Look through the entries for the string "masks", and copy each line that holds it.

*** The input ***

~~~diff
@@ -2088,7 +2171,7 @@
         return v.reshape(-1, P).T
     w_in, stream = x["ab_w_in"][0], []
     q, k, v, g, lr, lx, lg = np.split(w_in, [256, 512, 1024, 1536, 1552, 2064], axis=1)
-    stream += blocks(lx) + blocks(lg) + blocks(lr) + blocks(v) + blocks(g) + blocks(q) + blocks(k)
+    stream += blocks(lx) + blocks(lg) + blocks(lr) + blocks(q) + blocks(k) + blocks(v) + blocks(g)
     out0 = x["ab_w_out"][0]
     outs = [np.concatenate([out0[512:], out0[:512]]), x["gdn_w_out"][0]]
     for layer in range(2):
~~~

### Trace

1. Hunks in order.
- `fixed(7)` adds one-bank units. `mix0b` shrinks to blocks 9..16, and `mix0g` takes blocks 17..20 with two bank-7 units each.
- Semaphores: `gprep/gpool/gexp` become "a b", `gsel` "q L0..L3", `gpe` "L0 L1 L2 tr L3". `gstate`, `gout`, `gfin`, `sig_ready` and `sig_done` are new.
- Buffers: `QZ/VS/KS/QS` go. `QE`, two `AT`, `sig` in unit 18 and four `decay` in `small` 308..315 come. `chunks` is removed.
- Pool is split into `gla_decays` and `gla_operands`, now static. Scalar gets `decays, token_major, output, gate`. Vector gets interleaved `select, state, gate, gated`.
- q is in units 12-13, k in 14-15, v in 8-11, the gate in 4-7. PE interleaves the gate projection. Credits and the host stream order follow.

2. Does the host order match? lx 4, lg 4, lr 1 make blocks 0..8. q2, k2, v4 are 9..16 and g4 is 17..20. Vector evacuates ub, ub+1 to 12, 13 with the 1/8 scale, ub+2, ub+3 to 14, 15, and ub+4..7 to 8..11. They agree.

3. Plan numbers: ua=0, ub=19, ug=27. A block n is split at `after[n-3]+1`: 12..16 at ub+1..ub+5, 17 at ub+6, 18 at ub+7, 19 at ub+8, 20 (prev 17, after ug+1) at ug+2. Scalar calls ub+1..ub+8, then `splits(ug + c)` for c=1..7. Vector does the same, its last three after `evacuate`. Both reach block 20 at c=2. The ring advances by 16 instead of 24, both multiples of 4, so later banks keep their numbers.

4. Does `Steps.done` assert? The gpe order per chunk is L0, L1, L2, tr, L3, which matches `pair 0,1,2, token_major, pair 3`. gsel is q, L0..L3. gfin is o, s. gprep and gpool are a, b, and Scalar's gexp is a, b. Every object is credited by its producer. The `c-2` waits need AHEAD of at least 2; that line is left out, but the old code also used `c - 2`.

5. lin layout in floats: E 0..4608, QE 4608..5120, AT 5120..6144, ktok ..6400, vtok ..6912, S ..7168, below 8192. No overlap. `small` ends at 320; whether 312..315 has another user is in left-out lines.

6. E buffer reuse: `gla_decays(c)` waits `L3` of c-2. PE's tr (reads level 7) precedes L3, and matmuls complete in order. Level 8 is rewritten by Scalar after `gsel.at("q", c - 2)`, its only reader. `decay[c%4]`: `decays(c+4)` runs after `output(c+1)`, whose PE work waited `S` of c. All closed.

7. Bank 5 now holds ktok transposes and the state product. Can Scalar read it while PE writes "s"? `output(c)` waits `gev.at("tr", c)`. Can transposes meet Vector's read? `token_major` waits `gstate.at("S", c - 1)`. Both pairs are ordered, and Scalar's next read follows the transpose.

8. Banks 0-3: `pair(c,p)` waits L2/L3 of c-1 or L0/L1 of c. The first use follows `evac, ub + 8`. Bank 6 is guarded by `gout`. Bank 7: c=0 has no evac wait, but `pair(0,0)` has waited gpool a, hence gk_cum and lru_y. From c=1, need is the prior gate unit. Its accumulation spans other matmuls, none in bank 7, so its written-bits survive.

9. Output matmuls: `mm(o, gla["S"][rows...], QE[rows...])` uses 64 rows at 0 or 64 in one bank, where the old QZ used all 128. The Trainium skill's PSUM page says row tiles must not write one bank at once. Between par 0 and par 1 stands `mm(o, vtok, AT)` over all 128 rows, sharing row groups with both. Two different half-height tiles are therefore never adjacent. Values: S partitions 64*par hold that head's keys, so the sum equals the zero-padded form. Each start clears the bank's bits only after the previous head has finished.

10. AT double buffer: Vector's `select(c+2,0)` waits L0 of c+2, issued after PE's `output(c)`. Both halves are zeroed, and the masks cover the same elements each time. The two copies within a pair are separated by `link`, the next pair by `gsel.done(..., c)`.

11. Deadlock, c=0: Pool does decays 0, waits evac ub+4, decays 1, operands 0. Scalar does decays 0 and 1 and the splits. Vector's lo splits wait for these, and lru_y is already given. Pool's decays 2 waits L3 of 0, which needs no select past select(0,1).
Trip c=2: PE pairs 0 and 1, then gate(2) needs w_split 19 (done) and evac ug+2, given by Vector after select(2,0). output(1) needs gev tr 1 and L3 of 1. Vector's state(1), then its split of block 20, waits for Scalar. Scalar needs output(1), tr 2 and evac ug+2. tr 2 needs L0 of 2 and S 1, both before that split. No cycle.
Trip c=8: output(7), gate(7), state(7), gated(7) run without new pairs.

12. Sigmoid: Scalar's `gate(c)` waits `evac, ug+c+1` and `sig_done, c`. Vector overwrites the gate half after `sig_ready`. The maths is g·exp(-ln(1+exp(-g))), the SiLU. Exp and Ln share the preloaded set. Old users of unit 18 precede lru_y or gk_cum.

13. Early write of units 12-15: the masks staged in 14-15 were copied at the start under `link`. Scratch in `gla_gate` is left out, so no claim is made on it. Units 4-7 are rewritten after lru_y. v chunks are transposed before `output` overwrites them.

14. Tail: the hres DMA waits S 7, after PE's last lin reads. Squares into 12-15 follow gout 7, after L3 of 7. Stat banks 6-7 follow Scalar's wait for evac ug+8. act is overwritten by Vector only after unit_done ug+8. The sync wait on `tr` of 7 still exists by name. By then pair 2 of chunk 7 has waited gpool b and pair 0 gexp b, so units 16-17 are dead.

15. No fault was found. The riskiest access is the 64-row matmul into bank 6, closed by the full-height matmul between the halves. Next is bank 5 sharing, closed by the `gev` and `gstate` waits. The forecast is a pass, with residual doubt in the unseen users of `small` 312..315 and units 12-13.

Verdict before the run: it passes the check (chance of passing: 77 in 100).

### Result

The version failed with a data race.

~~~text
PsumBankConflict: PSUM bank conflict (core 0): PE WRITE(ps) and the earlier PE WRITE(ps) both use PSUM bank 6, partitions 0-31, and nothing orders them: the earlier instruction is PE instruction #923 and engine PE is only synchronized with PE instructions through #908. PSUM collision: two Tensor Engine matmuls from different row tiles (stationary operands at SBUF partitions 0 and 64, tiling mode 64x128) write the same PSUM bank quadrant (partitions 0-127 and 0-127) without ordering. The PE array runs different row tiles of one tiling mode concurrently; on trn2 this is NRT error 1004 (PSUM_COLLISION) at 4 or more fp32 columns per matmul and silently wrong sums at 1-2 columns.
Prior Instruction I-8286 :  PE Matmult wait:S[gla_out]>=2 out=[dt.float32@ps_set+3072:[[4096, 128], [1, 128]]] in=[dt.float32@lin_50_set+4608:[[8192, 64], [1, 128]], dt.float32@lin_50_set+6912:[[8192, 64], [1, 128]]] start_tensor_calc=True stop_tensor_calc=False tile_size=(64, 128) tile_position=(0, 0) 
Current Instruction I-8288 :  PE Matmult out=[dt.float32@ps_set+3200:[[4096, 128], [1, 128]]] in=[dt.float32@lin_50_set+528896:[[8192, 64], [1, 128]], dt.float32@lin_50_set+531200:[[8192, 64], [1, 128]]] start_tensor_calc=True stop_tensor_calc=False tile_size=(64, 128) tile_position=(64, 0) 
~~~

*** End of The input ***

_Task solution:_
10. AT double buffer: Vector's `select(c+2,0)` waits L0 of c+2, issued after PE's `output(c)`. Both halves are zeroed, and the masks cover the same elements each time. The two copies within a pair are separated by `link`, the next pair by `gsel.done(..., c)`.
13. Early write of units 12-15: the masks staged in 14-15 were copied at the start under `link`. Scratch in `gla_gate` is left out, so no claim is made on it. Units 4-7 are rewritten after lru_y. v chunks are transposed before `output` overwrites them.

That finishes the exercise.